### Description of the task
The answer must be an exact copy of all the data below.

### The data
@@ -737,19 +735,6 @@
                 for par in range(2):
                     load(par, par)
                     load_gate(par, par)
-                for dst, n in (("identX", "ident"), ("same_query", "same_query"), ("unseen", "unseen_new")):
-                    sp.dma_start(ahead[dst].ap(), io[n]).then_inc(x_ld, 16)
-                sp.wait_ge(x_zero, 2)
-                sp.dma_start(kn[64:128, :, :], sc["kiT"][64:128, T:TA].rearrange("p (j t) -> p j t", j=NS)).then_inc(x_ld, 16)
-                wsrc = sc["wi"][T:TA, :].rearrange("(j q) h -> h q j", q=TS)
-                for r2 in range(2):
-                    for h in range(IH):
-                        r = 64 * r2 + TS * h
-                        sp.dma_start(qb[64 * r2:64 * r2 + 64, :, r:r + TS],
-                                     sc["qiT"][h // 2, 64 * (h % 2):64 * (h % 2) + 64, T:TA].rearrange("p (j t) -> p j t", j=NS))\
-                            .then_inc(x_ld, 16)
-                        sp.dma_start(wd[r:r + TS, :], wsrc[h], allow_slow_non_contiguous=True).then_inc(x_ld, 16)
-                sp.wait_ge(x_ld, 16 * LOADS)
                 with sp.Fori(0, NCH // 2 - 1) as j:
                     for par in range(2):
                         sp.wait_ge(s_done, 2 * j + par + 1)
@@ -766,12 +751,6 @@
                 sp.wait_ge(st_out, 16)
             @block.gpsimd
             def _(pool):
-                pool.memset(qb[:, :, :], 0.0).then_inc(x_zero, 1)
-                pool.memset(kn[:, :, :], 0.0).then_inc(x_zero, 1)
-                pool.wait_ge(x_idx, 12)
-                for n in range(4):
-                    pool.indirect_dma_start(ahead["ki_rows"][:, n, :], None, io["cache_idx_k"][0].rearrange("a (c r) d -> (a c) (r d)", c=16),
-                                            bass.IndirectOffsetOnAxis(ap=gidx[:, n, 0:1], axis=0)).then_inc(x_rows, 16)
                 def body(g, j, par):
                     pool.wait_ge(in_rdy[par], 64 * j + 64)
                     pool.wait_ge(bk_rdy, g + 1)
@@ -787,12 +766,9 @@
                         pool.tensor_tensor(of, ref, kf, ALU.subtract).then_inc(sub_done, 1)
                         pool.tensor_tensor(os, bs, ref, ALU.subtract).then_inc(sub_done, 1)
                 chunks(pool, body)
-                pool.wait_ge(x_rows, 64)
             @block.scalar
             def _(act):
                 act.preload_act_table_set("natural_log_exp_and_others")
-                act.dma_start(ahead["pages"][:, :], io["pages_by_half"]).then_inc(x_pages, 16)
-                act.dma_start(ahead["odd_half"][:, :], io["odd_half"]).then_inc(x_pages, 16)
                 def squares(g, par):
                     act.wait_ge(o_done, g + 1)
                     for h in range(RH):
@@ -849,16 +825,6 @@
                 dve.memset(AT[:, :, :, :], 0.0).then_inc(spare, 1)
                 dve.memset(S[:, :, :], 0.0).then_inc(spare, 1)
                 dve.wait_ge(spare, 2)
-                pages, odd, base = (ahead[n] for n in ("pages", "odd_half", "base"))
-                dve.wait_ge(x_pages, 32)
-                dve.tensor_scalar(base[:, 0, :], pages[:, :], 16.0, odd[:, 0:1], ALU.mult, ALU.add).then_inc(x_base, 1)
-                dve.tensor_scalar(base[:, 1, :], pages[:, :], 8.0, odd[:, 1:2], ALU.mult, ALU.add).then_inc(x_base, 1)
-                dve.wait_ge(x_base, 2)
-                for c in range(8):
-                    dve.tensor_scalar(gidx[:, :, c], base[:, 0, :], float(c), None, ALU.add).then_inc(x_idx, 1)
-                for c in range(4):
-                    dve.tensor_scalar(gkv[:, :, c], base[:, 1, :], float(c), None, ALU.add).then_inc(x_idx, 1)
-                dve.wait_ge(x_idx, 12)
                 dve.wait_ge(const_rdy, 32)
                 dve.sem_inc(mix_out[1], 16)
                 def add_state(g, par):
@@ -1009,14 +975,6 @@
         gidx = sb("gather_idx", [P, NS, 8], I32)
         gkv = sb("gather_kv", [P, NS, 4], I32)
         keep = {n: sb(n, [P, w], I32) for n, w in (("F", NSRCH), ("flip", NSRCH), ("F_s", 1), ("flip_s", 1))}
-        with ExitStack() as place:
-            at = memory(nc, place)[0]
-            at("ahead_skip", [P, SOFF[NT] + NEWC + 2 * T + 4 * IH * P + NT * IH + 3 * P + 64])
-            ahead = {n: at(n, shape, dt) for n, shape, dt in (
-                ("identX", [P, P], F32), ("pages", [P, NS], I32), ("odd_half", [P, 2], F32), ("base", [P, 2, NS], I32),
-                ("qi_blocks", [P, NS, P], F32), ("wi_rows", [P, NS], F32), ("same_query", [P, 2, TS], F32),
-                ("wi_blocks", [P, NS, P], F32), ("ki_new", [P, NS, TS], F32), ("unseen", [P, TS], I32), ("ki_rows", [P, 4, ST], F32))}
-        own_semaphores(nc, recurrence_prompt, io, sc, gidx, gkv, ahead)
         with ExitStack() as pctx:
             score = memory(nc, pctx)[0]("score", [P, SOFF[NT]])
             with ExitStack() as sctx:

### Result for this exercise
@@ -737,19 +735,6 @@
                 for par in range(2):
                     load(par, par)
                     load_gate(par, par)
-                for dst, n in (("identX", "ident"), ("same_query", "same_query"), ("unseen", "unseen_new")):
-                    sp.dma_start(ahead[dst].ap(), io[n]).then_inc(x_ld, 16)
-                sp.wait_ge(x_zero, 2)
-                sp.dma_start(kn[64:128, :, :], sc["kiT"][64:128, T:TA].rearrange("p (j t) -> p j t", j=NS)).then_inc(x_ld, 16)
-                wsrc = sc["wi"][T:TA, :].rearrange("(j q) h -> h q j", q=TS)
-                for r2 in range(2):
-                    for h in range(IH):
-                        r = 64 * r2 + TS * h
-                        sp.dma_start(qb[64 * r2:64 * r2 + 64, :, r:r + TS],
-                                     sc["qiT"][h // 2, 64 * (h % 2):64 * (h % 2) + 64, T:TA].rearrange("p (j t) -> p j t", j=NS))\
-                            .then_inc(x_ld, 16)
-                        sp.dma_start(wd[r:r + TS, :], wsrc[h], allow_slow_non_contiguous=True).then_inc(x_ld, 16)
-                sp.wait_ge(x_ld, 16 * LOADS)
                 with sp.Fori(0, NCH // 2 - 1) as j:
                     for par in range(2):
                         sp.wait_ge(s_done, 2 * j + par + 1)
@@ -766,12 +751,6 @@
                 sp.wait_ge(st_out, 16)
             @block.gpsimd
             def _(pool):
-                pool.memset(qb[:, :, :], 0.0).then_inc(x_zero, 1)
-                pool.memset(kn[:, :, :], 0.0).then_inc(x_zero, 1)
-                pool.wait_ge(x_idx, 12)
-                for n in range(4):
-                    pool.indirect_dma_start(ahead["ki_rows"][:, n, :], None, io["cache_idx_k"][0].rearrange("a (c r) d -> (a c) (r d)", c=16),
-                                            bass.IndirectOffsetOnAxis(ap=gidx[:, n, 0:1], axis=0)).then_inc(x_rows, 16)
                 def body(g, j, par):
                     pool.wait_ge(in_rdy[par], 64 * j + 64)
                     pool.wait_ge(bk_rdy, g + 1)
@@ -787,12 +766,9 @@
                         pool.tensor_tensor(of, ref, kf, ALU.subtract).then_inc(sub_done, 1)
                         pool.tensor_tensor(os, bs, ref, ALU.subtract).then_inc(sub_done, 1)
                 chunks(pool, body)
-                pool.wait_ge(x_rows, 64)
             @block.scalar
             def _(act):
                 act.preload_act_table_set("natural_log_exp_and_others")
-                act.dma_start(ahead["pages"][:, :], io["pages_by_half"]).then_inc(x_pages, 16)
-                act.dma_start(ahead["odd_half"][:, :], io["odd_half"]).then_inc(x_pages, 16)
                 def squares(g, par):
                     act.wait_ge(o_done, g + 1)
                     for h in range(RH):
@@ -849,16 +825,6 @@
                 dve.memset(AT[:, :, :, :], 0.0).then_inc(spare, 1)
                 dve.memset(S[:, :, :], 0.0).then_inc(spare, 1)
                 dve.wait_ge(spare, 2)
-                pages, odd, base = (ahead[n] for n in ("pages", "odd_half", "base"))
-                dve.wait_ge(x_pages, 32)
-                dve.tensor_scalar(base[:, 0, :], pages[:, :], 16.0, odd[:, 0:1], ALU.mult, ALU.add).then_inc(x_base, 1)
-                dve.tensor_scalar(base[:, 1, :], pages[:, :], 8.0, odd[:, 1:2], ALU.mult, ALU.add).then_inc(x_base, 1)
-                dve.wait_ge(x_base, 2)
-                for c in range(8):
-                    dve.tensor_scalar(gidx[:, :, c], base[:, 0, :], float(c), None, ALU.add).then_inc(x_idx, 1)
-                for c in range(4):
-                    dve.tensor_scalar(gkv[:, :, c], base[:, 1, :], float(c), None, ALU.add).then_inc(x_idx, 1)
-                dve.wait_ge(x_idx, 12)
                 dve.wait_ge(const_rdy, 32)
                 dve.sem_inc(mix_out[1], 16)
                 def add_state(g, par):
@@ -1009,14 +975,6 @@
         gidx = sb("gather_idx", [P, NS, 8], I32)
         gkv = sb("gather_kv", [P, NS, 4], I32)
         keep = {n: sb(n, [P, w], I32) for n, w in (("F", NSRCH), ("flip", NSRCH), ("F_s", 1), ("flip_s", 1))}
-        with ExitStack() as place:
-            at = memory(nc, place)[0]
-            at("ahead_skip", [P, SOFF[NT] + NEWC + 2 * T + 4 * IH * P + NT * IH + 3 * P + 64])
-            ahead = {n: at(n, shape, dt) for n, shape, dt in (
-                ("identX", [P, P], F32), ("pages", [P, NS], I32), ("odd_half", [P, 2], F32), ("base", [P, 2, NS], I32),
-                ("qi_blocks", [P, NS, P], F32), ("wi_rows", [P, NS], F32), ("same_query", [P, 2, TS], F32),
-                ("wi_blocks", [P, NS, P], F32), ("ki_new", [P, NS, TS], F32), ("unseen", [P, TS], I32), ("ki_rows", [P, 4, ST], F32))}
-        own_semaphores(nc, recurrence_prompt, io, sc, gidx, gkv, ahead)
         with ExitStack() as pctx:
             score = memory(nc, pctx)[0]("score", [P, SOFF[NT]])
             with ExitStack() as sctx:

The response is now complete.